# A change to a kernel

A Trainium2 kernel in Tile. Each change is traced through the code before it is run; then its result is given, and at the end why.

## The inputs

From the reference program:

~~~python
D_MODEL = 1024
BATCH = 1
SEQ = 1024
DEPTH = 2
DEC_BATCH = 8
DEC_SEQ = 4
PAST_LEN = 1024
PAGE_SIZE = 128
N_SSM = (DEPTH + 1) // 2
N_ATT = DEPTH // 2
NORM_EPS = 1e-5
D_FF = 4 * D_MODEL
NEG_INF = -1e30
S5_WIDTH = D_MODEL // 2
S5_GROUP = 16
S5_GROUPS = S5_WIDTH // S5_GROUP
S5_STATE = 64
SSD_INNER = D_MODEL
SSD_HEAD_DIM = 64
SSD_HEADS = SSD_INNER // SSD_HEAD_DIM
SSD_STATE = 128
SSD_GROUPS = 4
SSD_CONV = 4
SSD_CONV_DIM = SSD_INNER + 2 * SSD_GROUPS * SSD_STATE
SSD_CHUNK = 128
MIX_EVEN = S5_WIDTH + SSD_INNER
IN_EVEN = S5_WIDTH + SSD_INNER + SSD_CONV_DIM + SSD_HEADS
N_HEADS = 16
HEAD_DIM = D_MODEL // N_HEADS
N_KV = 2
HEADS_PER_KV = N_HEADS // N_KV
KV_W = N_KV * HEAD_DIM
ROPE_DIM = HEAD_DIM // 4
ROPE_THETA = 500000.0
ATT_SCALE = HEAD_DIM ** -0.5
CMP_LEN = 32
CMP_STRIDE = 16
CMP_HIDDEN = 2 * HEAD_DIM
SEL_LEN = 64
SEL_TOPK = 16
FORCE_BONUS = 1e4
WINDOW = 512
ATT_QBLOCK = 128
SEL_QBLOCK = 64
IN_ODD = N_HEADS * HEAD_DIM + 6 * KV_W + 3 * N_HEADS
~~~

PROBLEM TO WORK ON:
Word for word, print every line above.

YOUR RESPONSE:
# A change to a kernel

A Trainium2 kernel in Tile. Each change is traced through the code before it is run; then its result is given, and at the end why.

## The inputs

From the reference program:

~~~python
D_MODEL = 1024
BATCH = 1
SEQ = 1024
DEPTH = 2
DEC_BATCH = 8
DEC_SEQ = 4
PAST_LEN = 1024
PAGE_SIZE = 128
N_SSM = (DEPTH + 1) // 2
N_ATT = DEPTH // 2
NORM_EPS = 1e-5
D_FF = 4 * D_MODEL
NEG_INF = -1e30
S5_WIDTH = D_MODEL // 2
S5_GROUP = 16
S5_GROUPS = S5_WIDTH // S5_GROUP
S5_STATE = 64
SSD_INNER = D_MODEL
SSD_HEAD_DIM = 64
SSD_HEADS = SSD_INNER // SSD_HEAD_DIM
SSD_STATE = 128
SSD_GROUPS = 4
SSD_CONV = 4
SSD_CONV_DIM = SSD_INNER + 2 * SSD_GROUPS * SSD_STATE
SSD_CHUNK = 128
MIX_EVEN = S5_WIDTH + SSD_INNER
IN_EVEN = S5_WIDTH + SSD_INNER + SSD_CONV_DIM + SSD_HEADS
N_HEADS = 16
HEAD_DIM = D_MODEL // N_HEADS
N_KV = 2
HEADS_PER_KV = N_HEADS // N_KV
KV_W = N_KV * HEAD_DIM
ROPE_DIM = HEAD_DIM // 4
ROPE_THETA = 500000.0
ATT_SCALE = HEAD_DIM ** -0.5
CMP_LEN = 32
CMP_STRIDE = 16
CMP_HIDDEN = 2 * HEAD_DIM
SEL_LEN = 64
SEL_TOPK = 16
FORCE_BONUS = 1e4
WINDOW = 512
ATT_QBLOCK = 128
SEL_QBLOCK = 64
IN_ODD = N_HEADS * HEAD_DIM + 6 * KV_W + 3 * N_HEADS
~~~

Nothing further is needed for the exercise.